───── Provided records ─────

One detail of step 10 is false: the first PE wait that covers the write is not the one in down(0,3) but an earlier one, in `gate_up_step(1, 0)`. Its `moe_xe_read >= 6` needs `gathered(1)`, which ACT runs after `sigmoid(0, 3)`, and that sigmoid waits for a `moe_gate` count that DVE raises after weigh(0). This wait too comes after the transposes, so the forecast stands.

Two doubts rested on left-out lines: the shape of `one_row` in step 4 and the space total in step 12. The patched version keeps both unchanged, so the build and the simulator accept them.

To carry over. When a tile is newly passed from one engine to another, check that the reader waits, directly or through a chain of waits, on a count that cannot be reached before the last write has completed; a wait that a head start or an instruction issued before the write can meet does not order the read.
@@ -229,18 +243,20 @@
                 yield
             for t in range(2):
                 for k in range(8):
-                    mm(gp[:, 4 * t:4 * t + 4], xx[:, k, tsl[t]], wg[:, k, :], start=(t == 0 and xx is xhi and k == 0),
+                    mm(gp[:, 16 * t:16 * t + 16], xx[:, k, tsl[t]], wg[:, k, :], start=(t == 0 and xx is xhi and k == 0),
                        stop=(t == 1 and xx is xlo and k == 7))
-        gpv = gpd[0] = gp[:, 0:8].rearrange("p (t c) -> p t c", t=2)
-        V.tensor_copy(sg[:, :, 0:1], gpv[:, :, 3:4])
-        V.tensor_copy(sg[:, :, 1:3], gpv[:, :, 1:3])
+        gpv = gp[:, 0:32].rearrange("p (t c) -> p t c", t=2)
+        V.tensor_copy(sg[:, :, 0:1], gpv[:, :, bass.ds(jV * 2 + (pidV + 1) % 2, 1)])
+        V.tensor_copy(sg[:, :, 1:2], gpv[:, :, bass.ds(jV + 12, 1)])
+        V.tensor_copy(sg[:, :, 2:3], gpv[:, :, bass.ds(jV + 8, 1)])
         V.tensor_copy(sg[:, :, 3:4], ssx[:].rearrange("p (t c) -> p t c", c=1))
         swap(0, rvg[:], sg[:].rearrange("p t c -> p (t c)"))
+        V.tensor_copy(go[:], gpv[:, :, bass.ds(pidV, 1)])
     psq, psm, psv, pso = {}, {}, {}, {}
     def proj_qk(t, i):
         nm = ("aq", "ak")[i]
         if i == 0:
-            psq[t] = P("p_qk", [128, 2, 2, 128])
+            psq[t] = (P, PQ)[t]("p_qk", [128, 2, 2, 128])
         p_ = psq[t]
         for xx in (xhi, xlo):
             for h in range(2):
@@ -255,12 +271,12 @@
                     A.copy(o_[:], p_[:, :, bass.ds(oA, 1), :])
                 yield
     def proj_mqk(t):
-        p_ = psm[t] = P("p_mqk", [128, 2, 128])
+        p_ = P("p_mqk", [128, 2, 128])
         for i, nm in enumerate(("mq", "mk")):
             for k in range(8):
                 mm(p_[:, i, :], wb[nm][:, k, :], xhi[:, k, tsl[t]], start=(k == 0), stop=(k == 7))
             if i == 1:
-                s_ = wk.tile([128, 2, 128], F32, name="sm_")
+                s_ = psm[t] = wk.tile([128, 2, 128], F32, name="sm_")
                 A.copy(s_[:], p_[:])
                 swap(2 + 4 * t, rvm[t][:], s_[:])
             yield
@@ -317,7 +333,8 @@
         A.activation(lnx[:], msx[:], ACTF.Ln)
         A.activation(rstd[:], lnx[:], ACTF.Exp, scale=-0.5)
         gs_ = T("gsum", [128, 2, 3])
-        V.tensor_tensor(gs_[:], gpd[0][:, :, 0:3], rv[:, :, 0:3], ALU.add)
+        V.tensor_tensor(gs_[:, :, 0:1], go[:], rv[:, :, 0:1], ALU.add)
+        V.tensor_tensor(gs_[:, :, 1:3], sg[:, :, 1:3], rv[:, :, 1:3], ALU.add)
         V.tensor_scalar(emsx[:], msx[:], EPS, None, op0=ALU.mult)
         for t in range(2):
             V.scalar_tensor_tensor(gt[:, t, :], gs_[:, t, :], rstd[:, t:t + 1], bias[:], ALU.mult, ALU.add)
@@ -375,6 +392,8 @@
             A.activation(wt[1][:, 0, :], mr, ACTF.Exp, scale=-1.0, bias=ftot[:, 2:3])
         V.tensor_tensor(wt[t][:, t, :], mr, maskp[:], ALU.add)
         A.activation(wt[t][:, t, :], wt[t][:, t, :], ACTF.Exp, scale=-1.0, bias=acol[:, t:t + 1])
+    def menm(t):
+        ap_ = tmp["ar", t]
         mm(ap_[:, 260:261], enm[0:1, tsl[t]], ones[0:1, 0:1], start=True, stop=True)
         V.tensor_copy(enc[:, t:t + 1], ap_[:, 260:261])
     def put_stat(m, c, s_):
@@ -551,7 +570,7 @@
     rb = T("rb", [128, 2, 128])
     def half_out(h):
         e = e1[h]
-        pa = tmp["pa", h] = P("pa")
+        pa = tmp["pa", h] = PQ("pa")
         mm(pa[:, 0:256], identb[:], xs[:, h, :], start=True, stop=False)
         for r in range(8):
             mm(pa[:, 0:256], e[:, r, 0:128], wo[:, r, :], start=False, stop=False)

─────

_Problem to solve_
Give again exactly, and only, the lines above starting at the one with "mm(p_[:, i, :], wb[nm][:, k, :], xhi[:, k, tsl[t]], start=(k" and ending at the one with "-317,7 +333,8 @@".

_Solution for this task_
                 mm(p_[:, i, :], wb[nm][:, k, :], xhi[:, k, tsl[t]], start=(k == 0), stop=(k == 7))
             if i == 1:
-                s_ = wk.tile([128, 2, 128], F32, name="sm_")
+                s_ = psm[t] = wk.tile([128, 2, 128], F32, name="sm_")
                 A.copy(s_[:], p_[:])
                 swap(2 + 4 * t, rvm[t][:], s_[:])
             yield
@@ -317,7 +333,8 @@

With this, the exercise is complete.